WORK ITEM: Show all lines below holding the string "SBUF".

Items from a dataset:
□ □ □ □

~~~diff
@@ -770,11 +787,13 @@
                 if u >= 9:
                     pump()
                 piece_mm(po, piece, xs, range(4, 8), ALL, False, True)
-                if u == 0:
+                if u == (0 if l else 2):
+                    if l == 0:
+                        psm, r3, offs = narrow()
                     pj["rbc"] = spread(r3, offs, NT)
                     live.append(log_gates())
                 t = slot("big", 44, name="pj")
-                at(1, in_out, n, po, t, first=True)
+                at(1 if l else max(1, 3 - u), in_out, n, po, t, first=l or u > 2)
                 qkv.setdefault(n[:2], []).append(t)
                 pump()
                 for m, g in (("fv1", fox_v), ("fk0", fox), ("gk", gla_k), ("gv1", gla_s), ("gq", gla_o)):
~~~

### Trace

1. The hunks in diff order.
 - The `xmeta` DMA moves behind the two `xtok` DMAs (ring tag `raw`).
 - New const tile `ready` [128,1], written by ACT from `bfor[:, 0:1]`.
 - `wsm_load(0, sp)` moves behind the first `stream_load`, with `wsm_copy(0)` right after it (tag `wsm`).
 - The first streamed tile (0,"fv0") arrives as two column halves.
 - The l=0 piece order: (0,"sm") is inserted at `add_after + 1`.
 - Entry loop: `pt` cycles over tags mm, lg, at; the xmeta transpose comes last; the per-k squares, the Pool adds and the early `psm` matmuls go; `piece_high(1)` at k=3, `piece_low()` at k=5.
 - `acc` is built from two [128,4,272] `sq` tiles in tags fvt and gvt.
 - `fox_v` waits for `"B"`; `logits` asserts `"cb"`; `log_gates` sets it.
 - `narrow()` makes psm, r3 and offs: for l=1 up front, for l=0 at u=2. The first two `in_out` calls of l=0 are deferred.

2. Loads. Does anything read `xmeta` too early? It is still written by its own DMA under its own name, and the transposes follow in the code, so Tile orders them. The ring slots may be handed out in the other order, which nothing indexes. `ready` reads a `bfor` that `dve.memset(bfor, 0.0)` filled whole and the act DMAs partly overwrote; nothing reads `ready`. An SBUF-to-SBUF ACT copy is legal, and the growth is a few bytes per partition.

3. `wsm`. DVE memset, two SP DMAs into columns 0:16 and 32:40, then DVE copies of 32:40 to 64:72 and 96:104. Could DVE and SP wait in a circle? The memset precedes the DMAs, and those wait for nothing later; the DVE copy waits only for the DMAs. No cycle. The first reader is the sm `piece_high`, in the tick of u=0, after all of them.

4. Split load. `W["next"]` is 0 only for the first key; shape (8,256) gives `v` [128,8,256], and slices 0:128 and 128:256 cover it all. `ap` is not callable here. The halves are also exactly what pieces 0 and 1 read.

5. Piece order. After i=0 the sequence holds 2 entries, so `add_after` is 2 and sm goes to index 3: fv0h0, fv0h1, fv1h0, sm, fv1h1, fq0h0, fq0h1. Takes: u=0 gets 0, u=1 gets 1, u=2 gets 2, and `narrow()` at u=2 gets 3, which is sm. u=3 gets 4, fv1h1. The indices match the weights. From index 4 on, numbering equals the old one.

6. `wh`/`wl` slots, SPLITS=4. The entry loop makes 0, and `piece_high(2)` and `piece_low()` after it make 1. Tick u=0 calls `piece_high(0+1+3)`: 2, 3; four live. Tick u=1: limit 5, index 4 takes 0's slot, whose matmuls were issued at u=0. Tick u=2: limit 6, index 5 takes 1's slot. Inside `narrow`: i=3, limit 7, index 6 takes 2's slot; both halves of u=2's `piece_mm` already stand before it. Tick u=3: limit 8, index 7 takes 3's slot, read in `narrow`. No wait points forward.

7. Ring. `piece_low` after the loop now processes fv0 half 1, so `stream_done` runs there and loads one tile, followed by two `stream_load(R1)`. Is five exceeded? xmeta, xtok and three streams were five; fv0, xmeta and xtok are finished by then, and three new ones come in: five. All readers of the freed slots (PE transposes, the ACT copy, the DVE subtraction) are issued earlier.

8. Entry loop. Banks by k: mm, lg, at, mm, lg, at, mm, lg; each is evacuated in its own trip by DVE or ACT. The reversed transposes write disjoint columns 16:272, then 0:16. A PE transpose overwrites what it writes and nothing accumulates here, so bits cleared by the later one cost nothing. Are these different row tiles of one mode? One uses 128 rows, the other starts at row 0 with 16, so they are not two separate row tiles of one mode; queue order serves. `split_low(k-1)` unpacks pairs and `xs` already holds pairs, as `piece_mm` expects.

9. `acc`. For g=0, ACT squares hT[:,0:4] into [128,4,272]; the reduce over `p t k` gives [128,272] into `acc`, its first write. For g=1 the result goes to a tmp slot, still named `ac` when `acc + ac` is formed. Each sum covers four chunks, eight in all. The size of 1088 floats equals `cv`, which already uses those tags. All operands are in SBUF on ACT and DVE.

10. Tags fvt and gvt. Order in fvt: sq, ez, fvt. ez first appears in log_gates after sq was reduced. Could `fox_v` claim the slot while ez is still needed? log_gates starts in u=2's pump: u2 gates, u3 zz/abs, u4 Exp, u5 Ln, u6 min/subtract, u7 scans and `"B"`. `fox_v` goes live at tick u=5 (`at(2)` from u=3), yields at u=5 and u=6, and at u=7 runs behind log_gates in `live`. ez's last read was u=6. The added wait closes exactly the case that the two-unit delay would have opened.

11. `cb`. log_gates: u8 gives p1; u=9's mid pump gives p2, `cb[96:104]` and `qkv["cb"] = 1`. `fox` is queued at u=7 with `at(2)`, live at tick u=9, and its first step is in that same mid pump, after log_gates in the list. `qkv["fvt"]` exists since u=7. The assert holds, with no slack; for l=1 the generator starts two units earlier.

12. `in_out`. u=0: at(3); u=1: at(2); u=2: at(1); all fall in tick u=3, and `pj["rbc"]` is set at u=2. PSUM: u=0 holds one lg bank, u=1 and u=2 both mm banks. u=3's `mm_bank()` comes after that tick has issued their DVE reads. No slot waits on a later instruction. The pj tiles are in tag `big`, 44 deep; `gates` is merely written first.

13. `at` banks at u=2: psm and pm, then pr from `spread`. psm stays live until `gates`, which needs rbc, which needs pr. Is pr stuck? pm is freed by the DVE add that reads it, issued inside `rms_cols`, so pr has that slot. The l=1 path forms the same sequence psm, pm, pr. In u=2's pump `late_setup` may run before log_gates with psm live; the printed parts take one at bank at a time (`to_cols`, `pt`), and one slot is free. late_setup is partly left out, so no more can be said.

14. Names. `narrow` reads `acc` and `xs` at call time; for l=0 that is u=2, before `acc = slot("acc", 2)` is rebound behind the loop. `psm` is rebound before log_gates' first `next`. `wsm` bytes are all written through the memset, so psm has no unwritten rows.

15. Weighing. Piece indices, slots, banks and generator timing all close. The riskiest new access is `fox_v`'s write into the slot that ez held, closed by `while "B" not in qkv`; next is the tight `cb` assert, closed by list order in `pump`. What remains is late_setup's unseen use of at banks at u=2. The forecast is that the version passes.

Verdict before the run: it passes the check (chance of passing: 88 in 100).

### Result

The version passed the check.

□ □ □ □

ANSWER:
2. Loads. Does anything read `xmeta` too early? It is still written by its own DMA under its own name, and the transposes follow in the code, so Tile orders them. The ring slots may be handed out in the other order, which nothing indexes. `ready` reads a `bfor` that `dve.memset(bfor, 0.0)` filled whole and the act DMAs partly overwrote; nothing reads `ready`. An SBUF-to-SBUF ACT copy is legal, and the growth is a few bytes per partition.
9. `acc`. For g=0, ACT squares hT[:,0:4] into [128,4,272]; the reduce over `p t k` gives [128,272] into `acc`, its first write. For g=1 the result goes to a tmp slot, still named `ac` when `acc + ac` is formed. Each sum covers four chunks, eight in all. The size of 1088 floats equals `cv`, which already uses those tags. All operands are in SBUF on ACT and DVE.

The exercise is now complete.